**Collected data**

__________________________________________________

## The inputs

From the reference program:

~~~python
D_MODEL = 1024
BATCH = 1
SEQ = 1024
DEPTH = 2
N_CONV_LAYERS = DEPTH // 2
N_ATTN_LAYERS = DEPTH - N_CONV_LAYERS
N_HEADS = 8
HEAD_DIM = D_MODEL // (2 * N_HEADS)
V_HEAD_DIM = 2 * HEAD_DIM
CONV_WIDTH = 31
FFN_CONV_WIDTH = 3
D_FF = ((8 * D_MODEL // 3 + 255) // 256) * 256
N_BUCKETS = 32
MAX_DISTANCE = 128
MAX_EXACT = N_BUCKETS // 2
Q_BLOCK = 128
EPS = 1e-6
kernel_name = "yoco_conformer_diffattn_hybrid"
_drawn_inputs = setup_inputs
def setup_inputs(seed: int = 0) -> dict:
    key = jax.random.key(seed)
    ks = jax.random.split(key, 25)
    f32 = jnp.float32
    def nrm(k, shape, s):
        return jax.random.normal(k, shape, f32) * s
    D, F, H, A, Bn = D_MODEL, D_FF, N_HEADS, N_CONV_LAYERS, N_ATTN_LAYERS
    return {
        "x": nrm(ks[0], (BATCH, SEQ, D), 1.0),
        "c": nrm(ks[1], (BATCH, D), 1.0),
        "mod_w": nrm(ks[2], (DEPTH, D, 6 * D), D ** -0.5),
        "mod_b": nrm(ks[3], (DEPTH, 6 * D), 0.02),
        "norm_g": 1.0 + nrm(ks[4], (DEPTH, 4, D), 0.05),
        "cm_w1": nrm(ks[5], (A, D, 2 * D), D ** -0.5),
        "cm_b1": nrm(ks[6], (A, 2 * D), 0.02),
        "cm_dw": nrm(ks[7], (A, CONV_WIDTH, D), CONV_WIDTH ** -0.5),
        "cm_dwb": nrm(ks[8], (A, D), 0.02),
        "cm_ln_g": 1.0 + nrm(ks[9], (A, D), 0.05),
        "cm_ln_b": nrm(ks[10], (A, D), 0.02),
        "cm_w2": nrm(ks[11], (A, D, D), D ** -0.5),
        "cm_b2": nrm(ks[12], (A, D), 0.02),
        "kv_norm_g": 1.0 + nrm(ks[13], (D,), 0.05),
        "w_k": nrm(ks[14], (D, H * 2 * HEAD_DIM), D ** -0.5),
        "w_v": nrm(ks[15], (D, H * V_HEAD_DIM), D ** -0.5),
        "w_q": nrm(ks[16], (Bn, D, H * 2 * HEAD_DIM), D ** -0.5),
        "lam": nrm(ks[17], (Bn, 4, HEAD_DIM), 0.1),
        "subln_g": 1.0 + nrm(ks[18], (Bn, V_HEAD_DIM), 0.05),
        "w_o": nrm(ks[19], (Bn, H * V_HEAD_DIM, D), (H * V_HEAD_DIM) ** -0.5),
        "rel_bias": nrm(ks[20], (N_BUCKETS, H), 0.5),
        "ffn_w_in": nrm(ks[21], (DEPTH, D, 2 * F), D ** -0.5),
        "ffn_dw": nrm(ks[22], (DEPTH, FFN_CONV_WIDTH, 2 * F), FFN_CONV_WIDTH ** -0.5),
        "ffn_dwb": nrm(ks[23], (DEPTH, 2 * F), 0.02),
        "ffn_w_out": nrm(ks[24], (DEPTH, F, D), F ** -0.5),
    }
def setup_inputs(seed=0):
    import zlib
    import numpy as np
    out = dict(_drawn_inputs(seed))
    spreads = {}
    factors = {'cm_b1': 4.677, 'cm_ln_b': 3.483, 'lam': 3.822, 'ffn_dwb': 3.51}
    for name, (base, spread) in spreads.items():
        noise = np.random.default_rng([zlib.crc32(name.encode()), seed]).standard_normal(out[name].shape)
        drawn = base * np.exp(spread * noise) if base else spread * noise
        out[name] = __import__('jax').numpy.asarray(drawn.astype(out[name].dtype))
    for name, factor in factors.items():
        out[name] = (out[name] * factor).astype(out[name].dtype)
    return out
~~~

__________________________________________________

**Activity**
Copy each line of the records above that carries the word "base".

**Response area**
    for name, (base, spread) in spreads.items():
        drawn = base * np.exp(spread * noise) if base else spread * noise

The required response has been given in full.